-- Records follows --

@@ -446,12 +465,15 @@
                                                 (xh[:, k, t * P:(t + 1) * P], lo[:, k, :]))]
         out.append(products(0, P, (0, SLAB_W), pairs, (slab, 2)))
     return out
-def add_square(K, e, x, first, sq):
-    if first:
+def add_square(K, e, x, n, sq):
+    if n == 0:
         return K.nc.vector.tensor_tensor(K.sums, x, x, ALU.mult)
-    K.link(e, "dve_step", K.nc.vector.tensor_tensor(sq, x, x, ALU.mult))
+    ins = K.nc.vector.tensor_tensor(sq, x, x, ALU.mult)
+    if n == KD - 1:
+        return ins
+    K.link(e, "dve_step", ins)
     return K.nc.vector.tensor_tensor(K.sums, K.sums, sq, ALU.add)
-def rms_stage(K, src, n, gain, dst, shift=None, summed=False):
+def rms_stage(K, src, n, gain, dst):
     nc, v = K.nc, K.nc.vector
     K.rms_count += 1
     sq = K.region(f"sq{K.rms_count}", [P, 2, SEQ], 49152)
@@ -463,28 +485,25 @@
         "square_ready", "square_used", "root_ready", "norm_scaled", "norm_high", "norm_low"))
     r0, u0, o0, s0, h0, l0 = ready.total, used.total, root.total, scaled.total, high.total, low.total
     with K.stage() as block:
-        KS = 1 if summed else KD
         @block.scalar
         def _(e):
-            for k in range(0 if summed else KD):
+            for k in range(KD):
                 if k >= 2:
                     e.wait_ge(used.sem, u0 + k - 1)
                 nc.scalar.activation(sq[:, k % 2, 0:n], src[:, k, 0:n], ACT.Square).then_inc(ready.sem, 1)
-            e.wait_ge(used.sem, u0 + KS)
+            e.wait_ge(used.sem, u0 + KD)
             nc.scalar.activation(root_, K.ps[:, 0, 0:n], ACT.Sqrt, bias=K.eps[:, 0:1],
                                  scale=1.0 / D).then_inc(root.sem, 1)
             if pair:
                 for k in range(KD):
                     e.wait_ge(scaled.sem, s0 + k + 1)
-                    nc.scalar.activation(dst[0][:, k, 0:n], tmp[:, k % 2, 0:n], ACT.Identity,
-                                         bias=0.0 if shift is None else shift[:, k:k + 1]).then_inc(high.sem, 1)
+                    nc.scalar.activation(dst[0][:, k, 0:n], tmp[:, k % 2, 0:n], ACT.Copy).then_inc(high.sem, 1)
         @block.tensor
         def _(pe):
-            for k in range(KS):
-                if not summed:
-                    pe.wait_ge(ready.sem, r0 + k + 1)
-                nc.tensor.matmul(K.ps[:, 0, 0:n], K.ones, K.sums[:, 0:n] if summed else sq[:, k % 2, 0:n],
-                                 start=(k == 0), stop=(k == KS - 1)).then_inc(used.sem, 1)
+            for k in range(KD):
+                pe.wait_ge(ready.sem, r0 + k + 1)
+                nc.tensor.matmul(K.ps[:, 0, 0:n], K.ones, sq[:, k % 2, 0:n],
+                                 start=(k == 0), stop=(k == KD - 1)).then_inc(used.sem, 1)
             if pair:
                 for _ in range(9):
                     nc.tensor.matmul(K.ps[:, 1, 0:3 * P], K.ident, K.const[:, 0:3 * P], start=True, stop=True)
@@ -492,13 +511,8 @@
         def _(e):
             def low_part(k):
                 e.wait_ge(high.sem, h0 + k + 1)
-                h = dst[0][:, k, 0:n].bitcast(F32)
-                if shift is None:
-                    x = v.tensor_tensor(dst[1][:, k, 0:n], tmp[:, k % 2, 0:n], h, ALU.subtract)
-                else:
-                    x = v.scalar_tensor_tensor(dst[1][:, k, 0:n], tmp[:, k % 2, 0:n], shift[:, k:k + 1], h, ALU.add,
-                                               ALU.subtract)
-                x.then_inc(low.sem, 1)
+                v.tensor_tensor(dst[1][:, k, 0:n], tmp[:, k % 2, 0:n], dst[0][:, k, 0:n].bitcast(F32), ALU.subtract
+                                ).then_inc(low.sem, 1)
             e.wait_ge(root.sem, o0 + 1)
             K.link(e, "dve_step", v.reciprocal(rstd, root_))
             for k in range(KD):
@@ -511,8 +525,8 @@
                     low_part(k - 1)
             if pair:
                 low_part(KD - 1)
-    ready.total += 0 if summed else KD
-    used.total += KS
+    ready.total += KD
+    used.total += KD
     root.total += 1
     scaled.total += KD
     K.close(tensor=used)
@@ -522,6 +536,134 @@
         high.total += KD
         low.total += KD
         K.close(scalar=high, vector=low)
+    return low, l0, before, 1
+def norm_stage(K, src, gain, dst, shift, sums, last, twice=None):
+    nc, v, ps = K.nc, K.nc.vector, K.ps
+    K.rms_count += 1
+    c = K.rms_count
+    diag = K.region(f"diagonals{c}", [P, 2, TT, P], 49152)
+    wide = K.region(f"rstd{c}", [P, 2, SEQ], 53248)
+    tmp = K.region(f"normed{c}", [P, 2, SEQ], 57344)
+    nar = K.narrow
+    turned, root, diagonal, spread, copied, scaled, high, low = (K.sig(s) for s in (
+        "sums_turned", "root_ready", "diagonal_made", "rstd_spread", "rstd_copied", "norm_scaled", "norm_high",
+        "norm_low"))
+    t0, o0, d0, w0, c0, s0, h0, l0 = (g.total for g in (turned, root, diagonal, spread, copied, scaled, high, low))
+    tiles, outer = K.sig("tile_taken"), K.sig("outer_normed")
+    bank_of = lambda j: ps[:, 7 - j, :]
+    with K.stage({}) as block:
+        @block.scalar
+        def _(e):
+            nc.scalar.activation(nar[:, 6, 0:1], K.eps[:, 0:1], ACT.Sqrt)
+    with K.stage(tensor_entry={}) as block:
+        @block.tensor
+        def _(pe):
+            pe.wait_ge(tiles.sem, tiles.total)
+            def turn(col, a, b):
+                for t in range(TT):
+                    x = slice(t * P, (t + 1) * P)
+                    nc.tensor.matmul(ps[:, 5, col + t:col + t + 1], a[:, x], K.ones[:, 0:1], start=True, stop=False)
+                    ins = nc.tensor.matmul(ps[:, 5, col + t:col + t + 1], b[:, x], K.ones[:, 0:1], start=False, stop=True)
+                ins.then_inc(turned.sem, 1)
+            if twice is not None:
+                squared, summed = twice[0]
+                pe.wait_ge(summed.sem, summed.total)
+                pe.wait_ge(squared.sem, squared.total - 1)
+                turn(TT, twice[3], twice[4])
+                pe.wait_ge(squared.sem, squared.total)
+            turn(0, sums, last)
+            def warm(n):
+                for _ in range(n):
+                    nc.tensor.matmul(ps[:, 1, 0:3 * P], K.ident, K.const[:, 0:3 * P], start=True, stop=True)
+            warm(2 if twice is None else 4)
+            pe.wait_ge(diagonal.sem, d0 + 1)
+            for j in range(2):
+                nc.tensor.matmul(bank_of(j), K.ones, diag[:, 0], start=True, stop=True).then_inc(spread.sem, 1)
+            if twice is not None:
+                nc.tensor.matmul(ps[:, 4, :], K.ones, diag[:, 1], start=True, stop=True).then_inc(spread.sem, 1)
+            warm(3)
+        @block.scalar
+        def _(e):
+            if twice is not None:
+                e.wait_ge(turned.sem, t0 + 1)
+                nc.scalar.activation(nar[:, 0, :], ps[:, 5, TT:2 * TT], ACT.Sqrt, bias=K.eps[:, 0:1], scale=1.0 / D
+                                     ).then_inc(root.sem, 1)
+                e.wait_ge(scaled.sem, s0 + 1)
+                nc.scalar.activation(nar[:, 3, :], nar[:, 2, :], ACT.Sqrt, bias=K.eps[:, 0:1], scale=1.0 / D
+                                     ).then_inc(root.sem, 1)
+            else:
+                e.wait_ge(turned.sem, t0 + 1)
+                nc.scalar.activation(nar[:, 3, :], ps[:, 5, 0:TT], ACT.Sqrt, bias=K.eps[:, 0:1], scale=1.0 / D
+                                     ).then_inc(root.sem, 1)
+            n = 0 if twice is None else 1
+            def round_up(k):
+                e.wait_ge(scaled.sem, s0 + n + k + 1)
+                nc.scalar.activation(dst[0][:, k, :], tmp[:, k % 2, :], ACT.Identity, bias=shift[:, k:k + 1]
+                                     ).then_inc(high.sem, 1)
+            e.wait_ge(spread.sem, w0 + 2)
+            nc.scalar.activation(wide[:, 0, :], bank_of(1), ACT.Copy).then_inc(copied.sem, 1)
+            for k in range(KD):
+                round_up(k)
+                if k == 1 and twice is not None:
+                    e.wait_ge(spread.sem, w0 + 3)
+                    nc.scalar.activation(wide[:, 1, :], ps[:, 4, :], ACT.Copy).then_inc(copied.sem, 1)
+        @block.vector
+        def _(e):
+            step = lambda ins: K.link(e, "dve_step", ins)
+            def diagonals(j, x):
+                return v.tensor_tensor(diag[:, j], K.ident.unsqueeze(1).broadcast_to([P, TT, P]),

-- Records concluded --

# Problem requirements
If the string "False" is in a line of the entries, pick that line out.

# Problem solution
-def rms_stage(K, src, n, gain, dst, shift=None, summed=False):
+                    nc.tensor.matmul(ps[:, 5, col + t:col + t + 1], a[:, x], K.ones[:, 0:1], start=True, stop=False)
+                    ins = nc.tensor.matmul(ps[:, 5, col + t:col + t + 1], b[:, x], K.ones[:, 0:1], start=False, stop=True)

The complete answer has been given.